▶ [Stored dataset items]
::::::::::
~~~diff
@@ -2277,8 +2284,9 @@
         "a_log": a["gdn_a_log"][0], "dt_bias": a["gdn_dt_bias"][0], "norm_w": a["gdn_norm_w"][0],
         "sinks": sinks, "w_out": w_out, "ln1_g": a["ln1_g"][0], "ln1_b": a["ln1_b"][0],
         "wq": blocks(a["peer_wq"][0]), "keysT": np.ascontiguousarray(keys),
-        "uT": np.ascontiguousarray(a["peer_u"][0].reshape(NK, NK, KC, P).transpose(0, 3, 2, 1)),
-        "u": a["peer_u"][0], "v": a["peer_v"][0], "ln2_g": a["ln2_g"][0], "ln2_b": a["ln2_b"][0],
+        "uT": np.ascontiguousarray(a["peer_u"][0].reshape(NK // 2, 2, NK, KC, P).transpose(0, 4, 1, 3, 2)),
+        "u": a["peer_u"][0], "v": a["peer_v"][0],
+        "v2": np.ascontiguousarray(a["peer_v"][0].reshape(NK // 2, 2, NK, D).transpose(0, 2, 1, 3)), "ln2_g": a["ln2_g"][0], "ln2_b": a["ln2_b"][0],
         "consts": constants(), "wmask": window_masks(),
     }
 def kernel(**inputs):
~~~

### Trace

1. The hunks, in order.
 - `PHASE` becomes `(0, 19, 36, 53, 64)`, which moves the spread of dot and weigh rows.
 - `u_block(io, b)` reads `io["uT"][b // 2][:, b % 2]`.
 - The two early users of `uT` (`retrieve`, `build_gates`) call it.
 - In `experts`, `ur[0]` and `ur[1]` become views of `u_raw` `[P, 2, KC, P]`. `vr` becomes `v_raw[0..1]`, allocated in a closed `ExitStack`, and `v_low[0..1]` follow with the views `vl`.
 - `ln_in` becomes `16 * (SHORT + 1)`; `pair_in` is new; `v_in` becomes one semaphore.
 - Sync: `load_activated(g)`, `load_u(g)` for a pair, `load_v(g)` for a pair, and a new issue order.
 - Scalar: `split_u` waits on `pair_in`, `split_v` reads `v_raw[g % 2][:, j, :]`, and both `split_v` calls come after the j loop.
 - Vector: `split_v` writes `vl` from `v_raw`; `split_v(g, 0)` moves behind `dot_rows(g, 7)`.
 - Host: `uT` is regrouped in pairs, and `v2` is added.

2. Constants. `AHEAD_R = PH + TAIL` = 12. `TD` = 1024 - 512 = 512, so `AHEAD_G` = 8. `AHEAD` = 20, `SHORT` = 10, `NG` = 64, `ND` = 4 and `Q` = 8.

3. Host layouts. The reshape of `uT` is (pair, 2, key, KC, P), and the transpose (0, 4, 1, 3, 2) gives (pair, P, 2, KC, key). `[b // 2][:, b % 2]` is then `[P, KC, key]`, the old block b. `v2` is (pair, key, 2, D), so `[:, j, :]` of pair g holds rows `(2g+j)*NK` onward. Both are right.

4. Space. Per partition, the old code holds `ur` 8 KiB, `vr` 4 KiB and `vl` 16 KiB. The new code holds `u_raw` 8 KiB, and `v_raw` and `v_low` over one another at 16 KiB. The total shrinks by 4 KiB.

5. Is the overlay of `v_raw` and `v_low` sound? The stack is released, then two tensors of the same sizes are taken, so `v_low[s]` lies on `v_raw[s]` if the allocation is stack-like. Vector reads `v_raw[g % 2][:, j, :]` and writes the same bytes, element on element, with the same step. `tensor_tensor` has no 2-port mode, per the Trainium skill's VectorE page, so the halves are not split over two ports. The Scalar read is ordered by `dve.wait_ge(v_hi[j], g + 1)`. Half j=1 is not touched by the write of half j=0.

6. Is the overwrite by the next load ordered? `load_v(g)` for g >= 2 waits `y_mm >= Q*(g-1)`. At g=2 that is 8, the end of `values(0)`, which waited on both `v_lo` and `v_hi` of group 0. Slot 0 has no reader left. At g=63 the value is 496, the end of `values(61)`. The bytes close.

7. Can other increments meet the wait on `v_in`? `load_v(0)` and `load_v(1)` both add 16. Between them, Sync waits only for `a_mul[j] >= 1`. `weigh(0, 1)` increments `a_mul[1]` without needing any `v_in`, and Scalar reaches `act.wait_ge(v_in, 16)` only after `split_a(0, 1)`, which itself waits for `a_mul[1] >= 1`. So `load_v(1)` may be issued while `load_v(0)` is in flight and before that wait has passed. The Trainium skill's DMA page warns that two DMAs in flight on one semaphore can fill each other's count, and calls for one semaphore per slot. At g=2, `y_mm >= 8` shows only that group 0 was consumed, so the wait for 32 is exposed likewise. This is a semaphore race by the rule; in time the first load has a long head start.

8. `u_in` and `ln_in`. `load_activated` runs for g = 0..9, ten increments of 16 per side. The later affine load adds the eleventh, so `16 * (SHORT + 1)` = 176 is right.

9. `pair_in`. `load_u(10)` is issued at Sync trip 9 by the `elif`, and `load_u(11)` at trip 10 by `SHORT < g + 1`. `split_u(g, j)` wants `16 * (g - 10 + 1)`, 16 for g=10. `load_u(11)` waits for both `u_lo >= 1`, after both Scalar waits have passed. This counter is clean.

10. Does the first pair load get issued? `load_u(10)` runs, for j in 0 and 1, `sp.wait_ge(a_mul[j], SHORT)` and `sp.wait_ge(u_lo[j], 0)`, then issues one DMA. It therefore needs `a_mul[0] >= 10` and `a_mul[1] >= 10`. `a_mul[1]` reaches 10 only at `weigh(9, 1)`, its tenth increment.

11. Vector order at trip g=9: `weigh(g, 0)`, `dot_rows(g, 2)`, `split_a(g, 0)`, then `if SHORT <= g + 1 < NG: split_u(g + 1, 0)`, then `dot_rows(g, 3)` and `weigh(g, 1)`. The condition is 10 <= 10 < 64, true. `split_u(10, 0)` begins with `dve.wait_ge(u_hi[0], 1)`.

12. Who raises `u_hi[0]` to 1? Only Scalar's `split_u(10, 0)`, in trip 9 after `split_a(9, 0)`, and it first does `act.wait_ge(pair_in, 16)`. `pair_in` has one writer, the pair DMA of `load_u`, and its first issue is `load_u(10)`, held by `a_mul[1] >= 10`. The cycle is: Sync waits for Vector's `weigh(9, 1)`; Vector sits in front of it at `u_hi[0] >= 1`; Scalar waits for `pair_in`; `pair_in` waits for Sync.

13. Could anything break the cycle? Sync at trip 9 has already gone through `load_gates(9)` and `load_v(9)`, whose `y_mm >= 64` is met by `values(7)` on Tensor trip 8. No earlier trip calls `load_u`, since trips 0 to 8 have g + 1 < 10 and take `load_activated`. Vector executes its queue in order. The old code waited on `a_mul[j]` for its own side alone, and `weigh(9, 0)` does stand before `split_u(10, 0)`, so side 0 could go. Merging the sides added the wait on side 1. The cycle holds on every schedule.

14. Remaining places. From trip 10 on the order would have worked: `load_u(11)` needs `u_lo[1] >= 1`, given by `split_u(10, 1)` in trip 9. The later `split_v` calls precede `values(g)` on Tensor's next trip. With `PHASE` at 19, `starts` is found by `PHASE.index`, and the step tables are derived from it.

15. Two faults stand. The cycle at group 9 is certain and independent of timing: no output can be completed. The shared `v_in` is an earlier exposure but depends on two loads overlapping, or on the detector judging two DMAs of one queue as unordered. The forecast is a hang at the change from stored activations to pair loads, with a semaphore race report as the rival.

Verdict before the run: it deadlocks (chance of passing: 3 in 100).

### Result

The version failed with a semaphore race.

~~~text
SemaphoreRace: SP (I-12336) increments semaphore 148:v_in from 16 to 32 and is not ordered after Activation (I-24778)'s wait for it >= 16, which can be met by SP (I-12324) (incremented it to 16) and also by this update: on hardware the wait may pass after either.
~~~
::::::::::
▶ [GOAL OF THE EXERCISE] In the lines above, find the word "later" and copy every line it occurs in.

▶ [TASK RESULT]
8. `u_in` and `ln_in`. `load_activated` runs for g = 0..9, ten increments of 16 per side. The later affine load adds the eleventh, so `16 * (SHORT + 1)` = 176 is right.
14. Remaining places. From trip 10 on the order would have worked: `load_u(11)` needs `u_lo[1] >= 1`, given by `split_u(10, 1)` in trip 9. The later `split_v` calls precede `values(g)` on Tensor's next trip. With `PHASE` at 19, `starts` is found by `PHASE.index`, and the step tables are derived from it.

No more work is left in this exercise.